▶ **Excerpted data**

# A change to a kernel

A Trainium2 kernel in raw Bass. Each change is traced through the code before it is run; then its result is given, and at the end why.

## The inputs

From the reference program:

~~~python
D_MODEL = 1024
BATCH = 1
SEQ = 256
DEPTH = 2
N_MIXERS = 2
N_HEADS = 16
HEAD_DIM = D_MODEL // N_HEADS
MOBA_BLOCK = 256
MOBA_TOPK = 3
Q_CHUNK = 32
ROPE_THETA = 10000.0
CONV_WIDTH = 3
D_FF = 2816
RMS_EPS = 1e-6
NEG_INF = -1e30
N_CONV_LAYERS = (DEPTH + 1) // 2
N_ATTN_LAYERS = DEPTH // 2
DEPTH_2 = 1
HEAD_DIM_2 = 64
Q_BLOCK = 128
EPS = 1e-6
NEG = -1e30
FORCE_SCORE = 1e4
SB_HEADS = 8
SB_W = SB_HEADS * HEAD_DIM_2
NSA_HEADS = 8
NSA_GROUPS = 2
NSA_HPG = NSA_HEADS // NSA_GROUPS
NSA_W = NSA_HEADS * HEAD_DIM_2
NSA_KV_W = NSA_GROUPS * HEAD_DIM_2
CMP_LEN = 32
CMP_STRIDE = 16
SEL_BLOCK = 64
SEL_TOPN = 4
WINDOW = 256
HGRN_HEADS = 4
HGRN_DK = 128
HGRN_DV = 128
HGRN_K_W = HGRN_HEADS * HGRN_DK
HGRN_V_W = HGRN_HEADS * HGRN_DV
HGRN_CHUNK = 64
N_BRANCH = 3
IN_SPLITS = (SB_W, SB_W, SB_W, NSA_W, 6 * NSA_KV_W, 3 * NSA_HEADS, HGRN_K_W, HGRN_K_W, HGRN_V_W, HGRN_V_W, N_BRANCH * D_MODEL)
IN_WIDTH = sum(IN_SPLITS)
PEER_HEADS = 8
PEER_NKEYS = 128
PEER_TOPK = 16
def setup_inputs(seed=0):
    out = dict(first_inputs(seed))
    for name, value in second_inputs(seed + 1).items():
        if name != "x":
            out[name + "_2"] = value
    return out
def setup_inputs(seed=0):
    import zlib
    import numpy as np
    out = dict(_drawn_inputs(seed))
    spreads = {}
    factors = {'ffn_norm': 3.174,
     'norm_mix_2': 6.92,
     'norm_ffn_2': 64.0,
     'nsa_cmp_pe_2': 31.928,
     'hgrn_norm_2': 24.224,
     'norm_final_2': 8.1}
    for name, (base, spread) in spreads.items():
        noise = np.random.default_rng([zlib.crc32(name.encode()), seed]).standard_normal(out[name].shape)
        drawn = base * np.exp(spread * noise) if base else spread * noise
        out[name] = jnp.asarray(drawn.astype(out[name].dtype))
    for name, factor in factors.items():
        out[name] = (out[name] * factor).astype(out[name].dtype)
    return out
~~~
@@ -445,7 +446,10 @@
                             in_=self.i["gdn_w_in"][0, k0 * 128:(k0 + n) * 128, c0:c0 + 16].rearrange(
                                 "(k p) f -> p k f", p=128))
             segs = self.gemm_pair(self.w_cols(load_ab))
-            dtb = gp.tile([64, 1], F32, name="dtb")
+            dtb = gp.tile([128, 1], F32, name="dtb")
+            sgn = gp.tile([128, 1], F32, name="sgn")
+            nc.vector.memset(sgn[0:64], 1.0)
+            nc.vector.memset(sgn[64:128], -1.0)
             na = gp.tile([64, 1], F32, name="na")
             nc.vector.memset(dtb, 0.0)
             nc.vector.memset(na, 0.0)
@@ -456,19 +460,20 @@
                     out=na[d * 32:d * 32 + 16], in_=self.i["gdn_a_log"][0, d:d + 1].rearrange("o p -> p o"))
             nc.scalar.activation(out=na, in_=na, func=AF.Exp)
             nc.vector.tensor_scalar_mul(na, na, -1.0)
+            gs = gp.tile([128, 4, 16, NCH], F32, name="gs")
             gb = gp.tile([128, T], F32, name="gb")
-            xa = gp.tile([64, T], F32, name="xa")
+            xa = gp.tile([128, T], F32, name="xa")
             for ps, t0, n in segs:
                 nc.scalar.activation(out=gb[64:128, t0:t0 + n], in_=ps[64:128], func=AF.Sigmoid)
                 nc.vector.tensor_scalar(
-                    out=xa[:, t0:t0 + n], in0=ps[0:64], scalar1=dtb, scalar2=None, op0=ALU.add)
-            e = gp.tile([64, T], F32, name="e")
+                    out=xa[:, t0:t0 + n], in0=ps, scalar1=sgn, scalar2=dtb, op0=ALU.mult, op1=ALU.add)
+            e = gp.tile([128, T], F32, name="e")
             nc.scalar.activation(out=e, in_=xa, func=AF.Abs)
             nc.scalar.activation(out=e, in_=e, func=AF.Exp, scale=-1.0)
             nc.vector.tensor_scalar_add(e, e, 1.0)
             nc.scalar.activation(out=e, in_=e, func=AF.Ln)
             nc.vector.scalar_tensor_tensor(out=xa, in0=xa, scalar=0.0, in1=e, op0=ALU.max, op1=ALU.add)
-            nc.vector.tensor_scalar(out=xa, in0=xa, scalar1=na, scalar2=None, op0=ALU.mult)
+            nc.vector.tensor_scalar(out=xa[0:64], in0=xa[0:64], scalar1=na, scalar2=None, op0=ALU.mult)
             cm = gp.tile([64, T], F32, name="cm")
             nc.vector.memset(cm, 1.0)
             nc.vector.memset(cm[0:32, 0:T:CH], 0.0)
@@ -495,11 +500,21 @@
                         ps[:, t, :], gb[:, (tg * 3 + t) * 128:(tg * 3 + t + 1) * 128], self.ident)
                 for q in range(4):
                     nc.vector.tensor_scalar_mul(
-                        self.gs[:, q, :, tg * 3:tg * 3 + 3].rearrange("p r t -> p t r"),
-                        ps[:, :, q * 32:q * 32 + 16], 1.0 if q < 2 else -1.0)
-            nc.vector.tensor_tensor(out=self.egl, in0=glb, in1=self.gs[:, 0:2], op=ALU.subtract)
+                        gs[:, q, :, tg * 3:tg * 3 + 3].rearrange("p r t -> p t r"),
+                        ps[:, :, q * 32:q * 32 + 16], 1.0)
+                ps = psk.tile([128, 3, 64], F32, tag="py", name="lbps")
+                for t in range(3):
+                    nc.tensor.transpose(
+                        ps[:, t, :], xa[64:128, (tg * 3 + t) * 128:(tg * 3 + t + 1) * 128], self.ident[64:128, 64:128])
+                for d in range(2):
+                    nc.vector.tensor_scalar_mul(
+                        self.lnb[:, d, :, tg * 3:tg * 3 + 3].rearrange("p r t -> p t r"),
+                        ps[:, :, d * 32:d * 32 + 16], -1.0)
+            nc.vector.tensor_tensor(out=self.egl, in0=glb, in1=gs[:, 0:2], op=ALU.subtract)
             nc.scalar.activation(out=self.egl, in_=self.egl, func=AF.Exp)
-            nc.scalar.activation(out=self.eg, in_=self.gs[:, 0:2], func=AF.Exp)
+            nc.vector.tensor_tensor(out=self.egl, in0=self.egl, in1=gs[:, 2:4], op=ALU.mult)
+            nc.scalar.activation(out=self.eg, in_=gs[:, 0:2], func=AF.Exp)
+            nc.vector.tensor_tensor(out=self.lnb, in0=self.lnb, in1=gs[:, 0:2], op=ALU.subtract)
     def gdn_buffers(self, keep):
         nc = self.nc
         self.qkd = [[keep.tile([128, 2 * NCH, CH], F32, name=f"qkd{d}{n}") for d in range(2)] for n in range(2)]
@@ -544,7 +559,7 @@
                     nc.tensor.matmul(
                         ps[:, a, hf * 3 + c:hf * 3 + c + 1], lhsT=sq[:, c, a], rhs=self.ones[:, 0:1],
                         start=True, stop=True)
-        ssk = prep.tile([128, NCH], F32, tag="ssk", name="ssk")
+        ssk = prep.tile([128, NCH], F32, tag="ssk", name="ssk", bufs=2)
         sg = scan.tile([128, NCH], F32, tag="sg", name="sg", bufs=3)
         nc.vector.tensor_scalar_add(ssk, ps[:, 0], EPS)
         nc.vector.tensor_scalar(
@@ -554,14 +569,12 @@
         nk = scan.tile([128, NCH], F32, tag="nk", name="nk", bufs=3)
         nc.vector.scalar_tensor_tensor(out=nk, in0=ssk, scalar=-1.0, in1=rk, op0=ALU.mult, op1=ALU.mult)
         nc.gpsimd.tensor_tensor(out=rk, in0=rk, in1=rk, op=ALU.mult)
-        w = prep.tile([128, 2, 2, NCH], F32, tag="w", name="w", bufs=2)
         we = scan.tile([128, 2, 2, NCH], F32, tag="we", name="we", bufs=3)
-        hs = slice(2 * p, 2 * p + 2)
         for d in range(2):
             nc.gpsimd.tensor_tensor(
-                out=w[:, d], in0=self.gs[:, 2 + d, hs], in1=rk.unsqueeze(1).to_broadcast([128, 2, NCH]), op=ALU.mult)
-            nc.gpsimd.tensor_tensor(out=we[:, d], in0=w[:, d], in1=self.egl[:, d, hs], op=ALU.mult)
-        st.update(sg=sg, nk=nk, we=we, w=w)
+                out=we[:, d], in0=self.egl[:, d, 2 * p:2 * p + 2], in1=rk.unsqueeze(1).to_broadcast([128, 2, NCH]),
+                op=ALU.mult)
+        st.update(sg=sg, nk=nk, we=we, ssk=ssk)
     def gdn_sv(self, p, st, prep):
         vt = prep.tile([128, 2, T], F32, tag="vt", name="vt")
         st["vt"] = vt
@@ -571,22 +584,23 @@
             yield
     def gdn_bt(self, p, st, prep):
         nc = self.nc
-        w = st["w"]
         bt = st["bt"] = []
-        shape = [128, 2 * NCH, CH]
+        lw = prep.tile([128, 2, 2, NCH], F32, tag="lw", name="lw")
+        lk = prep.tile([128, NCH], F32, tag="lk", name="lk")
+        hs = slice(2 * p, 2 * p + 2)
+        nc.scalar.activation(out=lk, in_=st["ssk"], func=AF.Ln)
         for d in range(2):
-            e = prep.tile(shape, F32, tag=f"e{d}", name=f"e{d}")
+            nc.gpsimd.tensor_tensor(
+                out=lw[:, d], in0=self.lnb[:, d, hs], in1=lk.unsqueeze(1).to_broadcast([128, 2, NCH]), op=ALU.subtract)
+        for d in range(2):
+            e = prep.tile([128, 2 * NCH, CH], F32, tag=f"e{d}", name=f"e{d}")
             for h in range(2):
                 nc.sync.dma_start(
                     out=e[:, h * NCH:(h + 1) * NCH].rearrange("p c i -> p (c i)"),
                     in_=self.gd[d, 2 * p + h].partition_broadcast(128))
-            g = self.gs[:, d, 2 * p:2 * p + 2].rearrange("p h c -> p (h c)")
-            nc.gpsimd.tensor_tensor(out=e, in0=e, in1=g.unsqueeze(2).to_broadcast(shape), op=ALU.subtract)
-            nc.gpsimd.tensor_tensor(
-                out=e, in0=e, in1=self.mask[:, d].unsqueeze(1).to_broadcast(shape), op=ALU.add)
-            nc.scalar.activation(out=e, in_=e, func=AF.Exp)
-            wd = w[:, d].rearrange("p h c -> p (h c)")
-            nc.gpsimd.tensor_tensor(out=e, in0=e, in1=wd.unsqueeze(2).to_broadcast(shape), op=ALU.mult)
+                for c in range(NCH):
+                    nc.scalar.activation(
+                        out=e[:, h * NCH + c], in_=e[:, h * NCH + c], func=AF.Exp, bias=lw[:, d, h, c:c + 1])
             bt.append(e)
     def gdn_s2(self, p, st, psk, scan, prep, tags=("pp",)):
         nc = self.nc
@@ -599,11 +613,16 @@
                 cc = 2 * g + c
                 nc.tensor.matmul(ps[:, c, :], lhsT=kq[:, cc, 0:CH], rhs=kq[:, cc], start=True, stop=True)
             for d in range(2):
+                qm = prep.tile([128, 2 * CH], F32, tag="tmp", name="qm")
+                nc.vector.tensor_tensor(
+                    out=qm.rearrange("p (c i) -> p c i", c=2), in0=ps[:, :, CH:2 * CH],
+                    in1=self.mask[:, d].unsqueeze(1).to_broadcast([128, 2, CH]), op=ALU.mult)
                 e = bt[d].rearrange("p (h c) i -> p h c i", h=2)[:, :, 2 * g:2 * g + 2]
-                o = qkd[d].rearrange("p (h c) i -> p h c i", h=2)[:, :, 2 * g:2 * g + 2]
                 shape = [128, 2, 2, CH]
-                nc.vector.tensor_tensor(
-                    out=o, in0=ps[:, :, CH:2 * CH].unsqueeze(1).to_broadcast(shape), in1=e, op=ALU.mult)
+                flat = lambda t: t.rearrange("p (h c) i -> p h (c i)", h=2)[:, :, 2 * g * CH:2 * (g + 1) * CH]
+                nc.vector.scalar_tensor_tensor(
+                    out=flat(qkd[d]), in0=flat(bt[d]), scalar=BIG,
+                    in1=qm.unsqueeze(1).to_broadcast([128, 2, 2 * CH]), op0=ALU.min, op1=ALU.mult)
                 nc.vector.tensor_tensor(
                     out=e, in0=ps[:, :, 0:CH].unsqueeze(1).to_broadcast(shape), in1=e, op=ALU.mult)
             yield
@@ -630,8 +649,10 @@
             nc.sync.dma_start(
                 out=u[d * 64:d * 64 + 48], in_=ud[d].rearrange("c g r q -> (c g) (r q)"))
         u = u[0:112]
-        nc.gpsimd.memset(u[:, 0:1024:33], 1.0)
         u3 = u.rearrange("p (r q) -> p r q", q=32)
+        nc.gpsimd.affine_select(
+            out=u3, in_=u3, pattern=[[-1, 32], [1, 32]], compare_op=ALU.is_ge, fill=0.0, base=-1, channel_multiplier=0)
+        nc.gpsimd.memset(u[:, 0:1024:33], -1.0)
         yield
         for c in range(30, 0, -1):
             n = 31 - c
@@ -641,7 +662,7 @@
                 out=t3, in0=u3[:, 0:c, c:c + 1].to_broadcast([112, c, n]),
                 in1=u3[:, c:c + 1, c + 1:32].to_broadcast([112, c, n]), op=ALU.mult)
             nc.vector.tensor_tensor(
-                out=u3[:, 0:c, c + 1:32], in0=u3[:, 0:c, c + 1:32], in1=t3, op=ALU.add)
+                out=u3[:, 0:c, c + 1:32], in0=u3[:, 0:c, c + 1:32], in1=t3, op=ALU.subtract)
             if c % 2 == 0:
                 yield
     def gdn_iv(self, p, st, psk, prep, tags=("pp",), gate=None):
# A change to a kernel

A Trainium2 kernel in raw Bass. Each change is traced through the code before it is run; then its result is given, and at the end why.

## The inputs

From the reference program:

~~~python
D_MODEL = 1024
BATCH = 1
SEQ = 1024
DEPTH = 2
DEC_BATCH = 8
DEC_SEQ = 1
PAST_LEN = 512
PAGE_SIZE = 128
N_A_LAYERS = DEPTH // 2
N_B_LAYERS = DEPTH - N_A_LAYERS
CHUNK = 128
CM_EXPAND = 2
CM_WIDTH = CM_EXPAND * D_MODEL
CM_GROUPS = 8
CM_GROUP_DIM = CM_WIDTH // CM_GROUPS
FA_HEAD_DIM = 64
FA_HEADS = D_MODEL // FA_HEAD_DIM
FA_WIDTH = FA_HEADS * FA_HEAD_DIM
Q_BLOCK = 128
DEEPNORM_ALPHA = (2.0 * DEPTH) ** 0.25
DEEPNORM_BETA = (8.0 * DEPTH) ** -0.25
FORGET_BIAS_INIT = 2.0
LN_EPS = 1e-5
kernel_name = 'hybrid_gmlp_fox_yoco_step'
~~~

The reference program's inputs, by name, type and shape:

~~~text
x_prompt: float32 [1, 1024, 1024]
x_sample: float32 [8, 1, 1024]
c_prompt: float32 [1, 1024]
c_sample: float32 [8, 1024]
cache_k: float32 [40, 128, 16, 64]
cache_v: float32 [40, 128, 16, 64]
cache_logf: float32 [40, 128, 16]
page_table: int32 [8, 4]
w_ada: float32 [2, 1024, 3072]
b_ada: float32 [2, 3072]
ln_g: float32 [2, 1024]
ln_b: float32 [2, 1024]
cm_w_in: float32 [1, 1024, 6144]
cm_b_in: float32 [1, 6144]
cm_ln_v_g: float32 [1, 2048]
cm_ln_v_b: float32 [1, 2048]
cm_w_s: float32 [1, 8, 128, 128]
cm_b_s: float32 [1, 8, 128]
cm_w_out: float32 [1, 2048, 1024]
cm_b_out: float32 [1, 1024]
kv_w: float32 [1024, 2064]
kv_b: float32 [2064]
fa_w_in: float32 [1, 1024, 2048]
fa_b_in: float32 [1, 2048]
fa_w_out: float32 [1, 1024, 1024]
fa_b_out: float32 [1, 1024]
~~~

▶ **Goal of the exercise**
Your response should be each line that includes the word "lhsT", copied from the records.

▶ **Reply to the exercise**
                         ps[:, a, hf * 3 + c:hf * 3 + c + 1], lhsT=sq[:, c, a], rhs=self.ones[:, 0:1],
                 nc.tensor.matmul(ps[:, c, :], lhsT=kq[:, cc, 0:CH], rhs=kq[:, cc], start=True, stop=True)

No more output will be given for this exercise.